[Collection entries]
-*-

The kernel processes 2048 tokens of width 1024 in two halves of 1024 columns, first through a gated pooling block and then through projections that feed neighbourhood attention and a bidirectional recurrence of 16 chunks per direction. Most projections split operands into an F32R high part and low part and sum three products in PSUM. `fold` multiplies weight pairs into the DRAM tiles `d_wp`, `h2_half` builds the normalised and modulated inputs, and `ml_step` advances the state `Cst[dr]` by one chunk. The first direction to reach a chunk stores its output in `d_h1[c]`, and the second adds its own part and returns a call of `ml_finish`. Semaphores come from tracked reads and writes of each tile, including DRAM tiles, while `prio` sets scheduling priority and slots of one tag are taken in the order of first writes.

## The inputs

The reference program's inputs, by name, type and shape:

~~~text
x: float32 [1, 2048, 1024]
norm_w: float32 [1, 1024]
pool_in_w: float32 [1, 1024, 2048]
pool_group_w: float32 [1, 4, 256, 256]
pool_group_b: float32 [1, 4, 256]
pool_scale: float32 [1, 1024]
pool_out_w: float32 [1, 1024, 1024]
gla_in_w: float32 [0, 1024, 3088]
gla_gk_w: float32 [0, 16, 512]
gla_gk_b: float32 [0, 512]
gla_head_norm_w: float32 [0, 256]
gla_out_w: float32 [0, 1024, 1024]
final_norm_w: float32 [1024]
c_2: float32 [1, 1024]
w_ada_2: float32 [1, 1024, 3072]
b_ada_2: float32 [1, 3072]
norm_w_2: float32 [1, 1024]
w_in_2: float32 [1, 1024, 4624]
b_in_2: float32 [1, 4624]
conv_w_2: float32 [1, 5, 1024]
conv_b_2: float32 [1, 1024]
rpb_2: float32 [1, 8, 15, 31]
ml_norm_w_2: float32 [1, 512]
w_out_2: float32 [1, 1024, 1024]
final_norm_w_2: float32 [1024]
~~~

-*-

* Activity
Reproduce the data exactly. Keep every line intact.

* Task answer
The kernel processes 2048 tokens of width 1024 in two halves of 1024 columns, first through a gated pooling block and then through projections that feed neighbourhood attention and a bidirectional recurrence of 16 chunks per direction. Most projections split operands into an F32R high part and low part and sum three products in PSUM. `fold` multiplies weight pairs into the DRAM tiles `d_wp`, `h2_half` builds the normalised and modulated inputs, and `ml_step` advances the state `Cst[dr]` by one chunk. The first direction to reach a chunk stores its output in `d_h1[c]`, and the second adds its own part and returns a call of `ml_finish`. Semaphores come from tracked reads and writes of each tile, including DRAM tiles, while `prio` sets scheduling priority and slots of one tag are taken in the order of first writes.

## The inputs

The reference program's inputs, by name, type and shape:

~~~text
x: float32 [1, 2048, 1024]
norm_w: float32 [1, 1024]
pool_in_w: float32 [1, 1024, 2048]
pool_group_w: float32 [1, 4, 256, 256]
pool_group_b: float32 [1, 4, 256]
pool_scale: float32 [1, 1024]
pool_out_w: float32 [1, 1024, 1024]
gla_in_w: float32 [0, 1024, 3088]
gla_gk_w: float32 [0, 16, 512]
gla_gk_b: float32 [0, 512]
gla_head_norm_w: float32 [0, 256]
gla_out_w: float32 [0, 1024, 1024]
final_norm_w: float32 [1024]
c_2: float32 [1, 1024]
w_ada_2: float32 [1, 1024, 3072]
b_ada_2: float32 [1, 3072]
norm_w_2: float32 [1, 1024]
w_in_2: float32 [1, 1024, 4624]
b_in_2: float32 [1, 4624]
conv_w_2: float32 [1, 5, 1024]
conv_b_2: float32 [1, 1024]
rpb_2: float32 [1, 8, 15, 31]
ml_norm_w_2: float32 [1, 512]
w_out_2: float32 [1, 1024, 1024]
final_norm_w_2: float32 [1024]
~~~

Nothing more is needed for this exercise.